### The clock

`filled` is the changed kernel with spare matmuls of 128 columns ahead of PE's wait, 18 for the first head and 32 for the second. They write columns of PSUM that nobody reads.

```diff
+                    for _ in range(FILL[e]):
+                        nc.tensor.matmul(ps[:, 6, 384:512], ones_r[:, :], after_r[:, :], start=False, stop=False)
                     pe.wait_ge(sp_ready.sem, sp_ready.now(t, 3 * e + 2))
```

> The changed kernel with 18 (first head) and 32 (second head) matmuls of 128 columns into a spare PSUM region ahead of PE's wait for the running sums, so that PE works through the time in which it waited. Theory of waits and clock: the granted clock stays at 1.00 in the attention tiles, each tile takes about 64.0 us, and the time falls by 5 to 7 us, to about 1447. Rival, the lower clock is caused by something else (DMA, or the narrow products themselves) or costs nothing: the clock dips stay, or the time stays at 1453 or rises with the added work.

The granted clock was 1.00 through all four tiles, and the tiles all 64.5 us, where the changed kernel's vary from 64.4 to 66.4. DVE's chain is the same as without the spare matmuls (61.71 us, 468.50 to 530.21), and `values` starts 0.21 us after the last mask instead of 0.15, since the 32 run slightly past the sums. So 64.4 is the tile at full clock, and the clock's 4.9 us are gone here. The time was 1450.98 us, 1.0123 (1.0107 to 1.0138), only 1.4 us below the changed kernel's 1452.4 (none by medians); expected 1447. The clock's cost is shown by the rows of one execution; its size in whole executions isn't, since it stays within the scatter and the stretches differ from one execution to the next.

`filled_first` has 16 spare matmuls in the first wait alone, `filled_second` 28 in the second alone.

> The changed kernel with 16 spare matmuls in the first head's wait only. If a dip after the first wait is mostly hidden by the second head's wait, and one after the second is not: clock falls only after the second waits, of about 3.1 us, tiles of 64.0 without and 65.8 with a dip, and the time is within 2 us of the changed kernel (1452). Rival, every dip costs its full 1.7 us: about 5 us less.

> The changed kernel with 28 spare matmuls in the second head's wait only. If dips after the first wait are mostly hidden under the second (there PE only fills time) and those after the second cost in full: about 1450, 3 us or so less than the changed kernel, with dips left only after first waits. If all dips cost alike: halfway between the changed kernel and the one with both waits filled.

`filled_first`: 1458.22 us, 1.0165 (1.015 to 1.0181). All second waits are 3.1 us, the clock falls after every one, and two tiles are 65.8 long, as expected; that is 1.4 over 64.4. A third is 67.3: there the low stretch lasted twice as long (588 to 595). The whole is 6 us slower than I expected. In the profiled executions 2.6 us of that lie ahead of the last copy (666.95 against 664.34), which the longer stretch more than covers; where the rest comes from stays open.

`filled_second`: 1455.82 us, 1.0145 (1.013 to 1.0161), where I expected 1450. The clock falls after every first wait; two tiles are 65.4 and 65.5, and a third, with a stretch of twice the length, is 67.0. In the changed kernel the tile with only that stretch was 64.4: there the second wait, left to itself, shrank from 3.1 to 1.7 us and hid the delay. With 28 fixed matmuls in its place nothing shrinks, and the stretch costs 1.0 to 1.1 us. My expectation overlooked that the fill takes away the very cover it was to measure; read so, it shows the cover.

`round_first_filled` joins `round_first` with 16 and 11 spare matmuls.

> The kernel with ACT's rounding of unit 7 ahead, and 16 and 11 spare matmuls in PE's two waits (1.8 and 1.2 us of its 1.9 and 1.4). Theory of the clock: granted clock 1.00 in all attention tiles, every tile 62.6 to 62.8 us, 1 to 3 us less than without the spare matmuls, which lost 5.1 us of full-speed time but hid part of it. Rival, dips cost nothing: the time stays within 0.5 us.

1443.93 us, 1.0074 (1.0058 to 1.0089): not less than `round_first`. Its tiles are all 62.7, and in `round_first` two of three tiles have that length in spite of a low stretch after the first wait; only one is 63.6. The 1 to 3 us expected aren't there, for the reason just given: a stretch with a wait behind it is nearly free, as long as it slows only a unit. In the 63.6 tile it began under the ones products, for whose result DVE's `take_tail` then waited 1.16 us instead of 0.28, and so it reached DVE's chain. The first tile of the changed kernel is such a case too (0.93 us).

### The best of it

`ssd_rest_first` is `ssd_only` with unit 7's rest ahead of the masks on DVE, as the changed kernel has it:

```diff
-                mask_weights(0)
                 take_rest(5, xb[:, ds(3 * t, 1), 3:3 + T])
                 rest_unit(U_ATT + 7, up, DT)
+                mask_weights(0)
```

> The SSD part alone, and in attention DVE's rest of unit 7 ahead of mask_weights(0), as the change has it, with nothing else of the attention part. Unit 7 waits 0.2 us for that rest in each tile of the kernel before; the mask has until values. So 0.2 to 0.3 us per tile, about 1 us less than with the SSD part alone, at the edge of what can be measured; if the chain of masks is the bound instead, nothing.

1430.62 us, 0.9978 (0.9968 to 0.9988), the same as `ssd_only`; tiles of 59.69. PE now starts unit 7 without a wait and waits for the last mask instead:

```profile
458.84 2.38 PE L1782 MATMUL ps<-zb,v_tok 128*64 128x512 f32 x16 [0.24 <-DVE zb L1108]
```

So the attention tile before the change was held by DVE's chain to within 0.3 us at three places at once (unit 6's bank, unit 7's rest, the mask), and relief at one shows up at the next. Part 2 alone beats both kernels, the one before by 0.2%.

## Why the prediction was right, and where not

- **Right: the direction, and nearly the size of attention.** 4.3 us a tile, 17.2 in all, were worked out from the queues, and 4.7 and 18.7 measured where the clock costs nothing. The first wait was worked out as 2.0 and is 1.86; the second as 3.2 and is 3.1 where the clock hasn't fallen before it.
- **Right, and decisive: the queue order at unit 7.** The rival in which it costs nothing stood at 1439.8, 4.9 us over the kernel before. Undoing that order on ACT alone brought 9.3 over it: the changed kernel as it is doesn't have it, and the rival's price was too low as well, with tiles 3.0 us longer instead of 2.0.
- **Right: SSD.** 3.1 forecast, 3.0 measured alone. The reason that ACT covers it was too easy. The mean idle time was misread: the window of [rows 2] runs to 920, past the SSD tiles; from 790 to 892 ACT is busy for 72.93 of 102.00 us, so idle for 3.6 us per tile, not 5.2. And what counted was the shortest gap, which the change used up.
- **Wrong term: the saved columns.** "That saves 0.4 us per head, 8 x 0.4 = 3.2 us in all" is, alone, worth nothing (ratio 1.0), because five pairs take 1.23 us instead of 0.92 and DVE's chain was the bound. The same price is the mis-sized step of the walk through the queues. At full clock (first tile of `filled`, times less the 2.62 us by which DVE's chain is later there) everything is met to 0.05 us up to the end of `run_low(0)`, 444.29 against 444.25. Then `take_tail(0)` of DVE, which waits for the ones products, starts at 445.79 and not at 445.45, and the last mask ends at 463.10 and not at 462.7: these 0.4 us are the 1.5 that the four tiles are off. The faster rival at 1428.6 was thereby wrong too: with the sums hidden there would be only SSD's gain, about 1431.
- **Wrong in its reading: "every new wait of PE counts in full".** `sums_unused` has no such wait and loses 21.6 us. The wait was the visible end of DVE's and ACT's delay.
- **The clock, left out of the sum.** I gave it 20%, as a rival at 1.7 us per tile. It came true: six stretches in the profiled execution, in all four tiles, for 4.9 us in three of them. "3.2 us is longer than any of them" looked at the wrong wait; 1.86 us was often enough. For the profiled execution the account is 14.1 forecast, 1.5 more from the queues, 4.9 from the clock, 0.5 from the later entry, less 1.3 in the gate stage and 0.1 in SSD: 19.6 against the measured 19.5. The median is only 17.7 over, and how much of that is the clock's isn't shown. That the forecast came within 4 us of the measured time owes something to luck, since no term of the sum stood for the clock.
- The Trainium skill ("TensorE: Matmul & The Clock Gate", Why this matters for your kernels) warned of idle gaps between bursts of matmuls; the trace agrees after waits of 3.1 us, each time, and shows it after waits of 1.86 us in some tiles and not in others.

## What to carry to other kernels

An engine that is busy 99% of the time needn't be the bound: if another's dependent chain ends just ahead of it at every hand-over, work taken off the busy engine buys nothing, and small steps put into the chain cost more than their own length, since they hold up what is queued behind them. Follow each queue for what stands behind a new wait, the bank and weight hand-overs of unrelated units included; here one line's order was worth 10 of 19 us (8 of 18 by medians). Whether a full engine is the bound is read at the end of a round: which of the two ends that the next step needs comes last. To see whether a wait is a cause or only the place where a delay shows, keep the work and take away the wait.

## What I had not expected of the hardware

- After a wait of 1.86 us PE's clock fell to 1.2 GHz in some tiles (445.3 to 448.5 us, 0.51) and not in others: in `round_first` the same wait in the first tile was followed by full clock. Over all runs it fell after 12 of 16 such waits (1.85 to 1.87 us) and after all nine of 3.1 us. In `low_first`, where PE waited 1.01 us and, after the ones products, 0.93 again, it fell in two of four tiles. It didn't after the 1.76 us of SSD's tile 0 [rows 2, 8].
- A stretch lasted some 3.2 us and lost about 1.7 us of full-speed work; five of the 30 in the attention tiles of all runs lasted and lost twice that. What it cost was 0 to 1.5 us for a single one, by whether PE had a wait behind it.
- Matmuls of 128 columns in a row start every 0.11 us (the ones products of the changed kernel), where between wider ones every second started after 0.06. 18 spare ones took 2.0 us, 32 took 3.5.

━━━━

> EXERCISE INSTRUCTIONS: Above are records; repeat only the lines starting at the line with "the second alone." and ending at the line with "about 5 us less.", exactly as they appear, both included.

> ANSWER TO THE PROBLEM:
`filled_first` has 16 spare matmuls in the first wait alone, `filled_second` 28 in the second alone.

> The changed kernel with 16 spare matmuls in the first head's wait only. If a dip after the first wait is mostly hidden by the second head's wait, and one after the second is not: clock falls only after the second waits, of about 3.1 us, tiles of 64.0 without and 65.8 with a dip, and the time is within 2 us of the changed kernel (1452). Rival, every dip costs its full 1.7 us: about 5 us less.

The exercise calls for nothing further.